--- Your objective ---
Carry over every entry exactly as it appears in the records.

--- Given records ---
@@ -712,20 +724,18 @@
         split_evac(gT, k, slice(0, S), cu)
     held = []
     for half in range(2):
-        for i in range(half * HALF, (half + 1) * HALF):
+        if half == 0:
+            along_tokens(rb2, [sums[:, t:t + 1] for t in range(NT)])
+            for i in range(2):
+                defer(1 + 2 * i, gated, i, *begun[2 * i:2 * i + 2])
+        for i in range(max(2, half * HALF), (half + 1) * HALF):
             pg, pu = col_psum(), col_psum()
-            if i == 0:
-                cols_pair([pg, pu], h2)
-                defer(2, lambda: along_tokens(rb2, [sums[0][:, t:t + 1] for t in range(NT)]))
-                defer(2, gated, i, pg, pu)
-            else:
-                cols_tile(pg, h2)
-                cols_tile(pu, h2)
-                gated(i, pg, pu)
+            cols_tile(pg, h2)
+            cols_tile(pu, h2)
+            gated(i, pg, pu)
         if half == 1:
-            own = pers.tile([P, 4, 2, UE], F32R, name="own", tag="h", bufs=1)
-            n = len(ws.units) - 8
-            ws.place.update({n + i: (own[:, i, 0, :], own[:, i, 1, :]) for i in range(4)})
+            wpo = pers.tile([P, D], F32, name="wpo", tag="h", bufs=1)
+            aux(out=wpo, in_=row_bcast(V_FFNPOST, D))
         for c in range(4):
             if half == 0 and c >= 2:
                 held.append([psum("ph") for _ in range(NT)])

--- Response to this exercise ---
@@ -712,20 +724,18 @@
         split_evac(gT, k, slice(0, S), cu)
     held = []
     for half in range(2):
-        for i in range(half * HALF, (half + 1) * HALF):
+        if half == 0:
+            along_tokens(rb2, [sums[:, t:t + 1] for t in range(NT)])
+            for i in range(2):
+                defer(1 + 2 * i, gated, i, *begun[2 * i:2 * i + 2])
+        for i in range(max(2, half * HALF), (half + 1) * HALF):
             pg, pu = col_psum(), col_psum()
-            if i == 0:
-                cols_pair([pg, pu], h2)
-                defer(2, lambda: along_tokens(rb2, [sums[0][:, t:t + 1] for t in range(NT)]))
-                defer(2, gated, i, pg, pu)
-            else:
-                cols_tile(pg, h2)
-                cols_tile(pu, h2)
-                gated(i, pg, pu)
+            cols_tile(pg, h2)
+            cols_tile(pu, h2)
+            gated(i, pg, pu)
         if half == 1:
-            own = pers.tile([P, 4, 2, UE], F32R, name="own", tag="h", bufs=1)
-            n = len(ws.units) - 8
-            ws.place.update({n + i: (own[:, i, 0, :], own[:, i, 1, :]) for i in range(4)})
+            wpo = pers.tile([P, D], F32, name="wpo", tag="h", bufs=1)
+            aux(out=wpo, in_=row_bcast(V_FFNPOST, D))
         for c in range(4):
             if half == 0 and c >= 2:
                 held.append([psum("ph") for _ in range(NT)])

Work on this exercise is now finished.